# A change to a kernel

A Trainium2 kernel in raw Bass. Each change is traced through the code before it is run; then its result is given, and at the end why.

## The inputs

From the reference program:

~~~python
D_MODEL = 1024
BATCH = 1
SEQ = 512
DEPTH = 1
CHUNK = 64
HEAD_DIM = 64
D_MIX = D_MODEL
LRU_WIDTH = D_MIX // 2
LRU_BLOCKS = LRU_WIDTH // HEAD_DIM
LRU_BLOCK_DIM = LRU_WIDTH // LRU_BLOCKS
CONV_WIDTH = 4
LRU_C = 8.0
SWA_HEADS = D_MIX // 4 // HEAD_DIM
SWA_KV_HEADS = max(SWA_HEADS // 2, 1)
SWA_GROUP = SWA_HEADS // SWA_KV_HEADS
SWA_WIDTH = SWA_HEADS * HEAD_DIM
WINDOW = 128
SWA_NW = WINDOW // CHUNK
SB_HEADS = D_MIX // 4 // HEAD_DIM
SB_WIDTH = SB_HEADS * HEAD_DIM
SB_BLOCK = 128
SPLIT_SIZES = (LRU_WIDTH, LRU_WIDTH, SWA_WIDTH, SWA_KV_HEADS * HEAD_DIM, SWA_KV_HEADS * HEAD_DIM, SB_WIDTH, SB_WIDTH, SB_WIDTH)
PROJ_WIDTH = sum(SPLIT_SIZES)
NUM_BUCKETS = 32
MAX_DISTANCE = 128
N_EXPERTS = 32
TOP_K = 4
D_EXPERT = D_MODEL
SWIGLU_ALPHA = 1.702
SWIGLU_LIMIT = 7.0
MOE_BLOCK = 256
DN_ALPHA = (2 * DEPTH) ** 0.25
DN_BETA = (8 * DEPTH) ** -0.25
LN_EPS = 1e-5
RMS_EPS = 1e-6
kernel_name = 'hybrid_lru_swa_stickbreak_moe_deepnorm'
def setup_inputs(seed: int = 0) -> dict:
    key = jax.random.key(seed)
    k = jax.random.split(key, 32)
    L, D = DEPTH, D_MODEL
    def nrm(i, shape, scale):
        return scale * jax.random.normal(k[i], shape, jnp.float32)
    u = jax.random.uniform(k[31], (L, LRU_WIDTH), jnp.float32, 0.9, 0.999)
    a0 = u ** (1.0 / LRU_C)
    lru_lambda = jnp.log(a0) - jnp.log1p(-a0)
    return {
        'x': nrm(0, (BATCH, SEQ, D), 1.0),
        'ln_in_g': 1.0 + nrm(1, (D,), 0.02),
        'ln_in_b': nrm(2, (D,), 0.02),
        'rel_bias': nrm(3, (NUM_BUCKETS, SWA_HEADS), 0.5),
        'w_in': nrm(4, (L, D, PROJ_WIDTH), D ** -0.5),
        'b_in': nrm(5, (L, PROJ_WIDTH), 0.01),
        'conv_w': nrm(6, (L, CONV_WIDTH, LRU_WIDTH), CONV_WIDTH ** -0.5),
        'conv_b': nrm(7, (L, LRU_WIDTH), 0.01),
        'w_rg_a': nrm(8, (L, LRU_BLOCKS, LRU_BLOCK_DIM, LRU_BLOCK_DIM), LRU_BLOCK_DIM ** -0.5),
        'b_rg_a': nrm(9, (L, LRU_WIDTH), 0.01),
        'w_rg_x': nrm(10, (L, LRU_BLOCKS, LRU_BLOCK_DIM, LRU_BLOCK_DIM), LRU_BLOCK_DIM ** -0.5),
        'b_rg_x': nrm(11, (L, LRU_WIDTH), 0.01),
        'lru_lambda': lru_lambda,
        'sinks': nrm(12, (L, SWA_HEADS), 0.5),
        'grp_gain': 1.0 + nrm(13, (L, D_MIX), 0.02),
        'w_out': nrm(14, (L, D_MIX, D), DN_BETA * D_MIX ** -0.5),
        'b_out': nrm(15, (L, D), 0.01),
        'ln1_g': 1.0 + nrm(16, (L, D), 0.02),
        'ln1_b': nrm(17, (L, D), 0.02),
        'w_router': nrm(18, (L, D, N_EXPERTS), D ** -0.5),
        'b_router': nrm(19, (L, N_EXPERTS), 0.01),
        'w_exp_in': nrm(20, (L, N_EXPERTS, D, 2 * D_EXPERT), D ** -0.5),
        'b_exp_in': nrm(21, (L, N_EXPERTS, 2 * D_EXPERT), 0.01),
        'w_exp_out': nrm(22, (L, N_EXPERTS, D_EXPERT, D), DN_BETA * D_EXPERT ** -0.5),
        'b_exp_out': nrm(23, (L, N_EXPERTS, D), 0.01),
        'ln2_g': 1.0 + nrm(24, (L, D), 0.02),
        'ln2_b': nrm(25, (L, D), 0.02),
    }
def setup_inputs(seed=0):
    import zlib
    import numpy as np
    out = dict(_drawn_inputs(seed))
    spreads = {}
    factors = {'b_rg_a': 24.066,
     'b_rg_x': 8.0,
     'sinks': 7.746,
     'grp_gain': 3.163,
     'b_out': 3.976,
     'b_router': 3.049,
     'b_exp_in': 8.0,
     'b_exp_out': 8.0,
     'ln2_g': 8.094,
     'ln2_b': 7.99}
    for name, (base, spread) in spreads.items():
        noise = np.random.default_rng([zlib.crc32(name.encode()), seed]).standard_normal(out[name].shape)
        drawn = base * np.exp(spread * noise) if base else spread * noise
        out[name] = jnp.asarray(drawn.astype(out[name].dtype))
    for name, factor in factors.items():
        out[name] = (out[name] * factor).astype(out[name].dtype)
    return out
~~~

INSTRUCTIONS FOR THE TASK
Lines from the top of the entries through the line with "CONV_WIDTH, LRU_WIDTH), CONV_WIDTH" are to be transcribed exactly, and nothing more.

RESPONSE TO THE TASK
# A change to a kernel

A Trainium2 kernel in raw Bass. Each change is traced through the code before it is run; then its result is given, and at the end why.

## The inputs

From the reference program:

~~~python
D_MODEL = 1024
BATCH = 1
SEQ = 512
DEPTH = 1
CHUNK = 64
HEAD_DIM = 64
D_MIX = D_MODEL
LRU_WIDTH = D_MIX // 2
LRU_BLOCKS = LRU_WIDTH // HEAD_DIM
LRU_BLOCK_DIM = LRU_WIDTH // LRU_BLOCKS
CONV_WIDTH = 4
LRU_C = 8.0
SWA_HEADS = D_MIX // 4 // HEAD_DIM
SWA_KV_HEADS = max(SWA_HEADS // 2, 1)
SWA_GROUP = SWA_HEADS // SWA_KV_HEADS
SWA_WIDTH = SWA_HEADS * HEAD_DIM
WINDOW = 128
SWA_NW = WINDOW // CHUNK
SB_HEADS = D_MIX // 4 // HEAD_DIM
SB_WIDTH = SB_HEADS * HEAD_DIM
SB_BLOCK = 128
SPLIT_SIZES = (LRU_WIDTH, LRU_WIDTH, SWA_WIDTH, SWA_KV_HEADS * HEAD_DIM, SWA_KV_HEADS * HEAD_DIM, SB_WIDTH, SB_WIDTH, SB_WIDTH)
PROJ_WIDTH = sum(SPLIT_SIZES)
NUM_BUCKETS = 32
MAX_DISTANCE = 128
N_EXPERTS = 32
TOP_K = 4
D_EXPERT = D_MODEL
SWIGLU_ALPHA = 1.702
SWIGLU_LIMIT = 7.0
MOE_BLOCK = 256
DN_ALPHA = (2 * DEPTH) ** 0.25
DN_BETA = (8 * DEPTH) ** -0.25
LN_EPS = 1e-5
RMS_EPS = 1e-6
kernel_name = 'hybrid_lru_swa_stickbreak_moe_deepnorm'
def setup_inputs(seed: int = 0) -> dict:
    key = jax.random.key(seed)
    k = jax.random.split(key, 32)
    L, D = DEPTH, D_MODEL
    def nrm(i, shape, scale):
        return scale * jax.random.normal(k[i], shape, jnp.float32)
    u = jax.random.uniform(k[31], (L, LRU_WIDTH), jnp.float32, 0.9, 0.999)
    a0 = u ** (1.0 / LRU_C)
    lru_lambda = jnp.log(a0) - jnp.log1p(-a0)
    return {
        'x': nrm(0, (BATCH, SEQ, D), 1.0),
        'ln_in_g': 1.0 + nrm(1, (D,), 0.02),
        'ln_in_b': nrm(2, (D,), 0.02),
        'rel_bias': nrm(3, (NUM_BUCKETS, SWA_HEADS), 0.5),
        'w_in': nrm(4, (L, D, PROJ_WIDTH), D ** -0.5),
        'b_in': nrm(5, (L, PROJ_WIDTH), 0.01),
        'conv_w': nrm(6, (L, CONV_WIDTH, LRU_WIDTH), CONV_WIDTH ** -0.5),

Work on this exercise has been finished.